TASK DETAILS: Return exactly and only these lines: the first of the listing through the one containing "mu = jnp.mean(xf, axis=-1, keepdims=True)".

---- RECORDS

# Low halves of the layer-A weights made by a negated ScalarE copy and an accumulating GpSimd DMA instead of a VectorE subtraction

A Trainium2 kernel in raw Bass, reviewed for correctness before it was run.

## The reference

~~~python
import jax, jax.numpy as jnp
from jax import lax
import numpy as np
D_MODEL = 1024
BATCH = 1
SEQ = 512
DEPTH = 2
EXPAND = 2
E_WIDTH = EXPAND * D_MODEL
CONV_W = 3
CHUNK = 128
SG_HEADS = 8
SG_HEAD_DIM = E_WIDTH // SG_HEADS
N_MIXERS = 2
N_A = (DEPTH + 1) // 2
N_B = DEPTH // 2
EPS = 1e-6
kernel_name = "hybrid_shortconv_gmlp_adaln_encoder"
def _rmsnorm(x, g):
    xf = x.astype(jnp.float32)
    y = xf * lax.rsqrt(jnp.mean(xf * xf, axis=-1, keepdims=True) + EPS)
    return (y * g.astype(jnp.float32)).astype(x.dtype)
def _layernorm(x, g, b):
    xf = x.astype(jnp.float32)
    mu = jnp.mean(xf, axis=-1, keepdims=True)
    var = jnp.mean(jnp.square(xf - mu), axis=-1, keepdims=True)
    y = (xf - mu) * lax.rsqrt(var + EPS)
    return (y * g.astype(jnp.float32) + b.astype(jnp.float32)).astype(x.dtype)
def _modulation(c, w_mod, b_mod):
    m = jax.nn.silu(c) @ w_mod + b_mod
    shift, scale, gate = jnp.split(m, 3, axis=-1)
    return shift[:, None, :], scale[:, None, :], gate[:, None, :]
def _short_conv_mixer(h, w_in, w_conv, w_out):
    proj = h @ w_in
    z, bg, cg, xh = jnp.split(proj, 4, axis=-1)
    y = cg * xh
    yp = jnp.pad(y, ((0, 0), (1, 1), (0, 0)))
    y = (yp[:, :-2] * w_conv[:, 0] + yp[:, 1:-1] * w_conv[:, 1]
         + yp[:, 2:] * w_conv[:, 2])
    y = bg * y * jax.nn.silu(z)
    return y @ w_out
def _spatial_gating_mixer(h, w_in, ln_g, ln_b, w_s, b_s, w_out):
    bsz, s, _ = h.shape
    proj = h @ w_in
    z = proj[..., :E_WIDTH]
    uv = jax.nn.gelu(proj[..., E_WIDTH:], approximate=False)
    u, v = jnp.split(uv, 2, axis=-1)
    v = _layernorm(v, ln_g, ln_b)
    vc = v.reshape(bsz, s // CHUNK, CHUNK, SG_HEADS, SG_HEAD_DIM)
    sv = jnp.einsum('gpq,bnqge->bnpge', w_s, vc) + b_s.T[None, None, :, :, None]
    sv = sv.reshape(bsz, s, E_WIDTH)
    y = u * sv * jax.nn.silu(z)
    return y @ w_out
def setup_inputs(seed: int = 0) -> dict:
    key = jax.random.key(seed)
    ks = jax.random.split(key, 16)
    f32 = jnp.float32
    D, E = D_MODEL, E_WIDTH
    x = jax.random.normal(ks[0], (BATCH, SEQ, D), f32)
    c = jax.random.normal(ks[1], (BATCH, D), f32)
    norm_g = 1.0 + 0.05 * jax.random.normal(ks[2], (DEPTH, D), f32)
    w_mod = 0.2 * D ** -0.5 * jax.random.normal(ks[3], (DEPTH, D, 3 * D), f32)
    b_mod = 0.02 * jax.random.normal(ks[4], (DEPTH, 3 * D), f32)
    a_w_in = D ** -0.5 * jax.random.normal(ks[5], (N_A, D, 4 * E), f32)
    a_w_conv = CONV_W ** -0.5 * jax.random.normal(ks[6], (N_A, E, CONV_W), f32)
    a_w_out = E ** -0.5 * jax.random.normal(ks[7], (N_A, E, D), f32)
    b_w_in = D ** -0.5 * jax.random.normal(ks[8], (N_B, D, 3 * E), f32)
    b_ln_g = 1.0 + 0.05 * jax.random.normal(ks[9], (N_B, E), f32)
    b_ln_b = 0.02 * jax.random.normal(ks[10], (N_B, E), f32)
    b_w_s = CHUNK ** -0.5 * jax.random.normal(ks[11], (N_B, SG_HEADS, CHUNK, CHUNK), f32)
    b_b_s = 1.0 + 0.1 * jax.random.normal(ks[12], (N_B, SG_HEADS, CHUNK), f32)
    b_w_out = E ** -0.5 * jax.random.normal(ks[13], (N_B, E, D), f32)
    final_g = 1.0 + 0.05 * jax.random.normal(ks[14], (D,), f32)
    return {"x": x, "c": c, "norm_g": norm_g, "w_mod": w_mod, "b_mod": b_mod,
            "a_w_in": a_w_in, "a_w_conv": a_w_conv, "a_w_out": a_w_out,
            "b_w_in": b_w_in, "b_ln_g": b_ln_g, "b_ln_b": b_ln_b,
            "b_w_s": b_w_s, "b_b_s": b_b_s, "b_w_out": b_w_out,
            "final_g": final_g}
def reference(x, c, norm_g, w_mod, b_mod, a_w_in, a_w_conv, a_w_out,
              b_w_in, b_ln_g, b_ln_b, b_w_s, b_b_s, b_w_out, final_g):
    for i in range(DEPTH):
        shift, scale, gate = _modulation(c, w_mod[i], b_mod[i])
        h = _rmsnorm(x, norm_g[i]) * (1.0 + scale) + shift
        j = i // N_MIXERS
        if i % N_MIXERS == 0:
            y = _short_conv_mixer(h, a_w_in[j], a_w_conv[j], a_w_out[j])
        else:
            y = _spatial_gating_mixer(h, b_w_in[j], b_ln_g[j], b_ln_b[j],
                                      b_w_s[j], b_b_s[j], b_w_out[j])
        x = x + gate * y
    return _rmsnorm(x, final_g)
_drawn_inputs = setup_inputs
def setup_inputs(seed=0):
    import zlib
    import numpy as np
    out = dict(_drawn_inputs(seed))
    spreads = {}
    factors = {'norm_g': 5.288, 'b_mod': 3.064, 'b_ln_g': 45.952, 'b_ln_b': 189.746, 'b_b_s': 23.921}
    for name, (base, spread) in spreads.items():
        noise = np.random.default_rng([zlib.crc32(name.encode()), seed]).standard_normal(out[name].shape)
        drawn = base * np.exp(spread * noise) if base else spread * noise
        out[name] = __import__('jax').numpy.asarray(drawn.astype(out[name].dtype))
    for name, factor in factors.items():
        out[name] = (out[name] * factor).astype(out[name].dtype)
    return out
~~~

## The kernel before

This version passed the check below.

--------

RESPONSE FOR THIS EXERCISE:
# Low halves of the layer-A weights made by a negated ScalarE copy and an accumulating GpSimd DMA instead of a VectorE subtraction

A Trainium2 kernel in raw Bass, reviewed for correctness before it was run.

## The reference

~~~python
import jax, jax.numpy as jnp
from jax import lax
import numpy as np
D_MODEL = 1024
BATCH = 1
SEQ = 512
DEPTH = 2
EXPAND = 2
E_WIDTH = EXPAND * D_MODEL
CONV_W = 3
CHUNK = 128
SG_HEADS = 8
SG_HEAD_DIM = E_WIDTH // SG_HEADS
N_MIXERS = 2
N_A = (DEPTH + 1) // 2
N_B = DEPTH // 2
EPS = 1e-6
kernel_name = "hybrid_shortconv_gmlp_adaln_encoder"
def _rmsnorm(x, g):
    xf = x.astype(jnp.float32)
    y = xf * lax.rsqrt(jnp.mean(xf * xf, axis=-1, keepdims=True) + EPS)
    return (y * g.astype(jnp.float32)).astype(x.dtype)
def _layernorm(x, g, b):
    xf = x.astype(jnp.float32)
    mu = jnp.mean(xf, axis=-1, keepdims=True)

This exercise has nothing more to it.